* **EXERCISE GOAL**:
For every line below that includes the word "site", add one; report the final number and nothing else.

(Collection entries)
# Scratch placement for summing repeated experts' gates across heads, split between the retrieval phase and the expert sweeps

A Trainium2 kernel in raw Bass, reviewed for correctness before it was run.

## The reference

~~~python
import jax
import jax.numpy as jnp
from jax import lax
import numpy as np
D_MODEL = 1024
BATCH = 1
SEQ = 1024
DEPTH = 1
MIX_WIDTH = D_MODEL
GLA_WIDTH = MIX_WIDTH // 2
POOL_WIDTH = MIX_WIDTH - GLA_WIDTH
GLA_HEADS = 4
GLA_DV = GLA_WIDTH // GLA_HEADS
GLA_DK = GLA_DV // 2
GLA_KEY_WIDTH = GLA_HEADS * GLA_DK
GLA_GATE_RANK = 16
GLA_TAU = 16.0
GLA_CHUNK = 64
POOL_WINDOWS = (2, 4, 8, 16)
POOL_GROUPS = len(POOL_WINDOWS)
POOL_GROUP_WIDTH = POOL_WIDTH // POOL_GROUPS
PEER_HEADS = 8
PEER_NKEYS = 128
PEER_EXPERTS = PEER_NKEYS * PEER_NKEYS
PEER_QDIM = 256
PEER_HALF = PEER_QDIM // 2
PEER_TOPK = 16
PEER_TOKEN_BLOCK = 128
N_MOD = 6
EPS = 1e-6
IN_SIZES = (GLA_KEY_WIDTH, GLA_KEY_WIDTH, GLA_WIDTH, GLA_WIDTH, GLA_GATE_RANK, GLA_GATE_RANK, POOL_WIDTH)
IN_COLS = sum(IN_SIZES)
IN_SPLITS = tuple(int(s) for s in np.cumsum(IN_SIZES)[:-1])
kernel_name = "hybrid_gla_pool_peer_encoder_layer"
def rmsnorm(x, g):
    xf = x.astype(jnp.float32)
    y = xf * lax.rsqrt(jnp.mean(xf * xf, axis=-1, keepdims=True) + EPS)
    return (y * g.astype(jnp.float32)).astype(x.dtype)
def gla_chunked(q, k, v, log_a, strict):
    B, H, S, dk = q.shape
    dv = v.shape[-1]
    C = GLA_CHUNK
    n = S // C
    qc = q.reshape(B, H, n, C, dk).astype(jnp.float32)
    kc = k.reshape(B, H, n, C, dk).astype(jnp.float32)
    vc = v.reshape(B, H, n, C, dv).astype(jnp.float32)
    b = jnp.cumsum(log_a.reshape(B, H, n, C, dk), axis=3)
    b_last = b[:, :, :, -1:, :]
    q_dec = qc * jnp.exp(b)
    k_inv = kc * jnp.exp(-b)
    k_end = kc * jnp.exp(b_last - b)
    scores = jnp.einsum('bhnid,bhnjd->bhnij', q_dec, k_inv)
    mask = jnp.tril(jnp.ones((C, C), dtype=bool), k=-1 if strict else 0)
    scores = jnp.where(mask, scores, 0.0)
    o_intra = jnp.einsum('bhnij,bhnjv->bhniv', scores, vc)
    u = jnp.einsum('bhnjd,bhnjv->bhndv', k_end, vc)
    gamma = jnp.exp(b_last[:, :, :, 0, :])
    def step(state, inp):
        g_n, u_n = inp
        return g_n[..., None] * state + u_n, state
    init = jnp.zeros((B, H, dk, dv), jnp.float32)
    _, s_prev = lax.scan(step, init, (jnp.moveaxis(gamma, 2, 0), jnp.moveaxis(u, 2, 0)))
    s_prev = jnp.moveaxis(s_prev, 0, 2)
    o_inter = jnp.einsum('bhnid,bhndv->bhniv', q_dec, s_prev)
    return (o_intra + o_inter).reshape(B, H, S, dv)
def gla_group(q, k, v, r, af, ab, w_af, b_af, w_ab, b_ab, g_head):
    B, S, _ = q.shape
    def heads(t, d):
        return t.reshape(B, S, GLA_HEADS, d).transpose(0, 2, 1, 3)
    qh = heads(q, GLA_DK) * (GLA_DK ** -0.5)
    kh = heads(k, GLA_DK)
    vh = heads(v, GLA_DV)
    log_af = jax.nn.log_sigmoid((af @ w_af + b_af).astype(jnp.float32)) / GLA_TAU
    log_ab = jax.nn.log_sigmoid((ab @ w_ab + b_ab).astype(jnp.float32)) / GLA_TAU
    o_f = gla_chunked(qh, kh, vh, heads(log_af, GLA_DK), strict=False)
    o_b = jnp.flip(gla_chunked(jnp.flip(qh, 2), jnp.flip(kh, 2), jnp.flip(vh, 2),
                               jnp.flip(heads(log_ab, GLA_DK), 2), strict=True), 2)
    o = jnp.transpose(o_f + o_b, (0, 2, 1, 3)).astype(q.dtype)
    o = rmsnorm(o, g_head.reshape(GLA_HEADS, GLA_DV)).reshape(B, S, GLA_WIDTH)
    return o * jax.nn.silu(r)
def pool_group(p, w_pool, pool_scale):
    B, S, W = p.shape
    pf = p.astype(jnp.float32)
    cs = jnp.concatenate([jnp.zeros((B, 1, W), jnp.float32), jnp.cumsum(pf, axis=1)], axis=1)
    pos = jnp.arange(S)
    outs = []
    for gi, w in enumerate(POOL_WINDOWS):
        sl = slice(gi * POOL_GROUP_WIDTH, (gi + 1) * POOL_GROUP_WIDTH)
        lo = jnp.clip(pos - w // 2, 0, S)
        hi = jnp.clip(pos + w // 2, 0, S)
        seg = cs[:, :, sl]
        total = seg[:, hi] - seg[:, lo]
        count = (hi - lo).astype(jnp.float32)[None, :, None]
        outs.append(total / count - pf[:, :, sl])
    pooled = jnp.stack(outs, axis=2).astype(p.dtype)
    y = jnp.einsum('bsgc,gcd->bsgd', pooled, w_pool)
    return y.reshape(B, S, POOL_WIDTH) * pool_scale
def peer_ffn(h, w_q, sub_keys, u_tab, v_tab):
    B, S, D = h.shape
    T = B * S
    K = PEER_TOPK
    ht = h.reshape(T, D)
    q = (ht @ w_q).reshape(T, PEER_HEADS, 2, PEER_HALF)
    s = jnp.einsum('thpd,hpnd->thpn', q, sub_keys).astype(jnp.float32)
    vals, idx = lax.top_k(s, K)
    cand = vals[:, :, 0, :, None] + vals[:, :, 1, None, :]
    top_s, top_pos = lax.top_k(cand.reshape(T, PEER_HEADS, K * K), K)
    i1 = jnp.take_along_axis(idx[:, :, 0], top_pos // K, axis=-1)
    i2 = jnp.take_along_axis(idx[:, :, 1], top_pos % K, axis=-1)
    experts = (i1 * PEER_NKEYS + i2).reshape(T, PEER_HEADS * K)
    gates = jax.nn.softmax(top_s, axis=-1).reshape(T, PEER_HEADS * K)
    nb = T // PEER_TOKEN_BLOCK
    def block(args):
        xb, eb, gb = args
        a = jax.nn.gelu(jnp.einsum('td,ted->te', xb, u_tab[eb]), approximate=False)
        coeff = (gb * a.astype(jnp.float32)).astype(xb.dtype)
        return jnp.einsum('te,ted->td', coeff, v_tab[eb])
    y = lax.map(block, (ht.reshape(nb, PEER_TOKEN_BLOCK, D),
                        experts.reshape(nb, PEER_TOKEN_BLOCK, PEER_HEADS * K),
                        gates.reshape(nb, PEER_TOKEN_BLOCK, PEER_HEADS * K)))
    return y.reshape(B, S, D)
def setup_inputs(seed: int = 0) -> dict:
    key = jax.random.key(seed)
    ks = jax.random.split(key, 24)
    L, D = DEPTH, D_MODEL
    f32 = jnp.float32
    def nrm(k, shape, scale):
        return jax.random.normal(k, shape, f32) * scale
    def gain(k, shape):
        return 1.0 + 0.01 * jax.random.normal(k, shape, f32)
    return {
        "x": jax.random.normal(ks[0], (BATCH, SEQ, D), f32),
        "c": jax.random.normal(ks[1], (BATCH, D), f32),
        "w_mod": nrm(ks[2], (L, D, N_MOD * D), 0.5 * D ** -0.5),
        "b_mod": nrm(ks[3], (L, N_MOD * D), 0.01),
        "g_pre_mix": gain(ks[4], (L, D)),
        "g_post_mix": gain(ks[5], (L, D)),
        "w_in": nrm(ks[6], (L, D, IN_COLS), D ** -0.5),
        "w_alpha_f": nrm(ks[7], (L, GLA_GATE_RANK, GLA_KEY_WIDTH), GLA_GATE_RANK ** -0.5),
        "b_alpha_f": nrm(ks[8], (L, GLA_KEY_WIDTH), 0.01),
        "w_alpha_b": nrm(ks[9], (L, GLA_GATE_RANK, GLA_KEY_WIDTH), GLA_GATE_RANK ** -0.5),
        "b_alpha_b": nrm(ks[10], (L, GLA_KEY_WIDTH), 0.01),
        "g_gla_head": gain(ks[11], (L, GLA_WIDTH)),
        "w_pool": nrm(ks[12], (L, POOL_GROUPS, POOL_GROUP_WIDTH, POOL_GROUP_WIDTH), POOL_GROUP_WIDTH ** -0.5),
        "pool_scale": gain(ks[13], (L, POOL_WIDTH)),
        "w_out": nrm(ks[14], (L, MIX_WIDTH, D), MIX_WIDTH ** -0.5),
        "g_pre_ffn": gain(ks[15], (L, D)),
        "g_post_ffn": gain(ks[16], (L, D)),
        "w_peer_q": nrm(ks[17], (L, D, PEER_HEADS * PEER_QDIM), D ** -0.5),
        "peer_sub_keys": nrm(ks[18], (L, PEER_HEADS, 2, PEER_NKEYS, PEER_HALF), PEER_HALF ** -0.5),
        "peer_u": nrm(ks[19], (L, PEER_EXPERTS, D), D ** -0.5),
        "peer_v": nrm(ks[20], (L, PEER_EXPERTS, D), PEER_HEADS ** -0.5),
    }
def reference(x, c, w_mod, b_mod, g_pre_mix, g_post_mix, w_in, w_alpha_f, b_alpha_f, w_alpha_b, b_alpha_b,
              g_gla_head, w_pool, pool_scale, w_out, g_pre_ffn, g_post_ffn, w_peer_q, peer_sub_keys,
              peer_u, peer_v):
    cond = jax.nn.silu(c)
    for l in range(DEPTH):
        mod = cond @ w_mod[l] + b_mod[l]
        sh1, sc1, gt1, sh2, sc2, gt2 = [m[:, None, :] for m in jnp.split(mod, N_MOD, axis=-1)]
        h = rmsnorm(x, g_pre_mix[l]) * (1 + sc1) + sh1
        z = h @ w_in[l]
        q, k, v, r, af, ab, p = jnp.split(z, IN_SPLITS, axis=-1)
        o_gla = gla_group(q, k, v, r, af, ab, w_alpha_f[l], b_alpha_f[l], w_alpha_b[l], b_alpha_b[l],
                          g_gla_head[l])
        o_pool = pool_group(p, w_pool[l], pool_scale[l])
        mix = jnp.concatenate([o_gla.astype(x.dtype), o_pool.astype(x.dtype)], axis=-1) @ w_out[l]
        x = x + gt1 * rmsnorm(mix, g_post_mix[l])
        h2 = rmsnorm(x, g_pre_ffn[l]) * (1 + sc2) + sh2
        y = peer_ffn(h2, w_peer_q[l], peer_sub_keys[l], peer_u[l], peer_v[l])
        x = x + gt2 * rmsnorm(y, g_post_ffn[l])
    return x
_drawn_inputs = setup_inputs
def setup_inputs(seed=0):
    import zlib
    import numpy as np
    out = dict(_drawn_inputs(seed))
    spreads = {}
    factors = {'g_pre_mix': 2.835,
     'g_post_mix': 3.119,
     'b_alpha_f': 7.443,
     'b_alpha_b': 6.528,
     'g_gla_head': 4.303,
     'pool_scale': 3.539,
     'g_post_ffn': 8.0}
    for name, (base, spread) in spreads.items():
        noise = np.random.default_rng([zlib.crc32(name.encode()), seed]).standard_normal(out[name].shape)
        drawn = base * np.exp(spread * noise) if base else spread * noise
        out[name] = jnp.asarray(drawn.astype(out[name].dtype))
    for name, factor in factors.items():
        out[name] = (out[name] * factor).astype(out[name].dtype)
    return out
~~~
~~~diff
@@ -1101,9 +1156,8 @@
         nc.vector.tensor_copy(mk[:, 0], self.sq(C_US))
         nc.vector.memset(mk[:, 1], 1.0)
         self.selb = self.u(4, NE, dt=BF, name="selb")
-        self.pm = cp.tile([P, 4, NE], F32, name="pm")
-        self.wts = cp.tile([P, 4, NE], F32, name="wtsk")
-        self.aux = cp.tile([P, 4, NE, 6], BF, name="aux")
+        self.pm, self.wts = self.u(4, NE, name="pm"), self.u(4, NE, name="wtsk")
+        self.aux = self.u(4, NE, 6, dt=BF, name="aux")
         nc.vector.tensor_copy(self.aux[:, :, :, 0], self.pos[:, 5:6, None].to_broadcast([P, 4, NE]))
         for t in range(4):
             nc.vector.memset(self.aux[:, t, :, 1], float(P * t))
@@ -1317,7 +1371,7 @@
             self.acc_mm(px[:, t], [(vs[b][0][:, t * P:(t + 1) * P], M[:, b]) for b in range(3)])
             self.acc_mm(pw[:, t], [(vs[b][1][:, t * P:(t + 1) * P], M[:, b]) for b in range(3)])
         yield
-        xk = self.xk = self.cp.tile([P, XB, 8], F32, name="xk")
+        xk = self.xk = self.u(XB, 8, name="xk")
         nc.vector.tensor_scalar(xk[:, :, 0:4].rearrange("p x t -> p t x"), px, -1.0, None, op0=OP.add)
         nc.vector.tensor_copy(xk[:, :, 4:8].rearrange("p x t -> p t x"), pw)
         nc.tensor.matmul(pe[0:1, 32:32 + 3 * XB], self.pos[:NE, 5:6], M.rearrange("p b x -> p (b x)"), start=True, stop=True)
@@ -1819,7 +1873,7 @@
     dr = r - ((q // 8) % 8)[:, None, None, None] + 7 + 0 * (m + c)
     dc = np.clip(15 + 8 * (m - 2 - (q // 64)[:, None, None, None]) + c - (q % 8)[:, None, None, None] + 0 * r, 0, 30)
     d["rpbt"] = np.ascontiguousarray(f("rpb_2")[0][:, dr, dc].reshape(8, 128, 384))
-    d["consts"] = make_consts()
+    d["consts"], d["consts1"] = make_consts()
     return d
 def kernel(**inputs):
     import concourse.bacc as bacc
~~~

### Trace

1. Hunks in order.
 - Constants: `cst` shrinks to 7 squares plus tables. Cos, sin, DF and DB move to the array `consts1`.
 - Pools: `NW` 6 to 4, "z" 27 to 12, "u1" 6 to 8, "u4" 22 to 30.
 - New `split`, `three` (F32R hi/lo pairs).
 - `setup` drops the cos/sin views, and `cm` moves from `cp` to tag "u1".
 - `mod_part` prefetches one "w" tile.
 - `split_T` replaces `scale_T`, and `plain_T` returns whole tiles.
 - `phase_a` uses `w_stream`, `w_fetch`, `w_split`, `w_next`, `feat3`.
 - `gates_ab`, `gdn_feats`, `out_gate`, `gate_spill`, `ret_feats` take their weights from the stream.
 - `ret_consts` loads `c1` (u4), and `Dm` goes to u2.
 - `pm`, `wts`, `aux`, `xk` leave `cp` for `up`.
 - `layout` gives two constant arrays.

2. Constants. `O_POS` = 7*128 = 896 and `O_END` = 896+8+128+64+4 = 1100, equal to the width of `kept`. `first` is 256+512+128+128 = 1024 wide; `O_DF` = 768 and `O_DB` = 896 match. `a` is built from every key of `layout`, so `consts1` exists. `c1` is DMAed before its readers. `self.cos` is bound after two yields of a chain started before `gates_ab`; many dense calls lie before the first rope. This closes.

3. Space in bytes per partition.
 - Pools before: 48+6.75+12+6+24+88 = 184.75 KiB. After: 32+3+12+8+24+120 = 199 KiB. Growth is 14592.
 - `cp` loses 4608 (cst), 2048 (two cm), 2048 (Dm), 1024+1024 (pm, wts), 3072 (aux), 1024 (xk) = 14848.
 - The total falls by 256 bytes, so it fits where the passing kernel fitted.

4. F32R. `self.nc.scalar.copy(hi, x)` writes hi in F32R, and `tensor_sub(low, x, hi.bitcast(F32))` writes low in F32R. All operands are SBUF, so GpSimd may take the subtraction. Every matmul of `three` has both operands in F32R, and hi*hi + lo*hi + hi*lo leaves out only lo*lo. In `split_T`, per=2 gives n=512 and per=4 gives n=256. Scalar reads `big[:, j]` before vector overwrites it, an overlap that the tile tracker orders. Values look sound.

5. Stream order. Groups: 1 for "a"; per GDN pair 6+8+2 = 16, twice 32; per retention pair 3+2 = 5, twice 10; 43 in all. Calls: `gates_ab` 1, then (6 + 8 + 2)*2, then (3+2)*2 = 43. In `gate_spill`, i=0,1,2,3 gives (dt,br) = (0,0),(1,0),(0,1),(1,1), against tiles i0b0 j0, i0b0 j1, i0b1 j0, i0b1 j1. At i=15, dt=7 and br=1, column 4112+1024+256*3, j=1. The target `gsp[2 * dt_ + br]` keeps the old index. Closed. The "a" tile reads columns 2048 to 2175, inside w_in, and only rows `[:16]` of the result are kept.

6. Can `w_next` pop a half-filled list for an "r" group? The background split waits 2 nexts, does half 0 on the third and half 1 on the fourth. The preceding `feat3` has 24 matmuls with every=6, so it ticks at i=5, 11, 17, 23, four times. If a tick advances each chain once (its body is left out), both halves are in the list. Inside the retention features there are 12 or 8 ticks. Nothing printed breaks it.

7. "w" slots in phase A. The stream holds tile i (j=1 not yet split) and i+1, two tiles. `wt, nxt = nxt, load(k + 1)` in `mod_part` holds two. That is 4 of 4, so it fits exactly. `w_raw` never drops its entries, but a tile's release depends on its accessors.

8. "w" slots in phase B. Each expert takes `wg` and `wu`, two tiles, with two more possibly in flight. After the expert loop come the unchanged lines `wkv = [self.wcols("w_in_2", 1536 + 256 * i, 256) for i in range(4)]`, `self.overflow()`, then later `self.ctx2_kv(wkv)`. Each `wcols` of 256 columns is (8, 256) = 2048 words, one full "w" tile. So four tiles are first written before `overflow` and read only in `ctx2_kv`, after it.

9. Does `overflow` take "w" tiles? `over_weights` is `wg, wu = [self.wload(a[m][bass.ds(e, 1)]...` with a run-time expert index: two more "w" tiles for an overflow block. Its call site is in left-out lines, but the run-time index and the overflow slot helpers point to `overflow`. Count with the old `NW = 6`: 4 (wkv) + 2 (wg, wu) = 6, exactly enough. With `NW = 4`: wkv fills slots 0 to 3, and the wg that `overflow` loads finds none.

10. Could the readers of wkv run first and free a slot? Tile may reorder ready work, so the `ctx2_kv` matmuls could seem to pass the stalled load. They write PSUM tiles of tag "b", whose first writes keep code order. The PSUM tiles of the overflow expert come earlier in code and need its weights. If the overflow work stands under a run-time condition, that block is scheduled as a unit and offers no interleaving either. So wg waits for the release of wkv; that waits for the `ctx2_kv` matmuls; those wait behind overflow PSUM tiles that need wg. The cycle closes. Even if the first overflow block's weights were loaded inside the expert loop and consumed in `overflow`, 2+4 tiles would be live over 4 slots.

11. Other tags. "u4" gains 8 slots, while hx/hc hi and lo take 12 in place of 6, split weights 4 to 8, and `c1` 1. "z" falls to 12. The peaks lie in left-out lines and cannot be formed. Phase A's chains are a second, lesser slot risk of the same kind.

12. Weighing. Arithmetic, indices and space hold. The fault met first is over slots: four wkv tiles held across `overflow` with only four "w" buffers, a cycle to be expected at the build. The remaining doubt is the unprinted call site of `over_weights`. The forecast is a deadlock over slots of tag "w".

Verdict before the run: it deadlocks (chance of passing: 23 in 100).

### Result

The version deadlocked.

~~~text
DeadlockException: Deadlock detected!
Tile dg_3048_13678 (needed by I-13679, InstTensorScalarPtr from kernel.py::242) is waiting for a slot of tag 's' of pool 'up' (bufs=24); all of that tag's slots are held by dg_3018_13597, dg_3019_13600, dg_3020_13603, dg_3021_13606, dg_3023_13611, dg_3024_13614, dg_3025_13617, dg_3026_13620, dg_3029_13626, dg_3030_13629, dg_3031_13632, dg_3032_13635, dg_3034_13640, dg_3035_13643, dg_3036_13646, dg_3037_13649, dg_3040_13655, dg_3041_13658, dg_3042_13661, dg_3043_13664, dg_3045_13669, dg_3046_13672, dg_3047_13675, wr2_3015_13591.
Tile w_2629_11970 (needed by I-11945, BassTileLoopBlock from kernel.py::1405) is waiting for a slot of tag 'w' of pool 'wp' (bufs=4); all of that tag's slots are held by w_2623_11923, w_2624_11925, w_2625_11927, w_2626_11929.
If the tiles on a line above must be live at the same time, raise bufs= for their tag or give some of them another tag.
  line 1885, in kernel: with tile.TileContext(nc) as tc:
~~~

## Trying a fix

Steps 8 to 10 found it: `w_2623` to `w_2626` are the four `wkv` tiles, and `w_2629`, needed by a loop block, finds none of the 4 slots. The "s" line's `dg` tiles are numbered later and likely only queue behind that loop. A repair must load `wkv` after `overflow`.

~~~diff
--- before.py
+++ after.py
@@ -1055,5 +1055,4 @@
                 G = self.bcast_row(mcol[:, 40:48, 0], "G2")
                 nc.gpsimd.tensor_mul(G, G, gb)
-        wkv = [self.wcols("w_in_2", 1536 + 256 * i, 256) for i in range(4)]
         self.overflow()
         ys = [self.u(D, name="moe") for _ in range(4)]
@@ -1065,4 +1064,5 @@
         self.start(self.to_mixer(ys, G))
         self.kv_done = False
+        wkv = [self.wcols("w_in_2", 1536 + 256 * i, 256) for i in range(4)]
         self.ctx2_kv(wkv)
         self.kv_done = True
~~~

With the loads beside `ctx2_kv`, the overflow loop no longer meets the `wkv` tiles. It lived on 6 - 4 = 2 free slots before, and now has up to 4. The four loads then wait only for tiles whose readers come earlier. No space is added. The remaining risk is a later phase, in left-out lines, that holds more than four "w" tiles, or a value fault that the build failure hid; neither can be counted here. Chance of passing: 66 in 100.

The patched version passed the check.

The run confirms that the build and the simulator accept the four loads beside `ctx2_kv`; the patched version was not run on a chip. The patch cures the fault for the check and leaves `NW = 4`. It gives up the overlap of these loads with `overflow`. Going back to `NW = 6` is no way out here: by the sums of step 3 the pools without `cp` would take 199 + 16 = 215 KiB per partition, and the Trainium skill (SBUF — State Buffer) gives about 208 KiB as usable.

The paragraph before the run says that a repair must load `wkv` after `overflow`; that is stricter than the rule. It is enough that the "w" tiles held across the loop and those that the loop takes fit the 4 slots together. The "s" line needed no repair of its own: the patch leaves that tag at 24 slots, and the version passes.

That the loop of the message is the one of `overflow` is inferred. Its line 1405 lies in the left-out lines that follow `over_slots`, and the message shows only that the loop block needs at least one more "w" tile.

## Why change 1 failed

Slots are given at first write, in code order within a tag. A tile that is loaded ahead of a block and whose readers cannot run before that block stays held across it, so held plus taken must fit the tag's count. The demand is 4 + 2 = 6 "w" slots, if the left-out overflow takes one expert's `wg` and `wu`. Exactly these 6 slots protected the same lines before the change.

* **TASK OUTPUT**:
2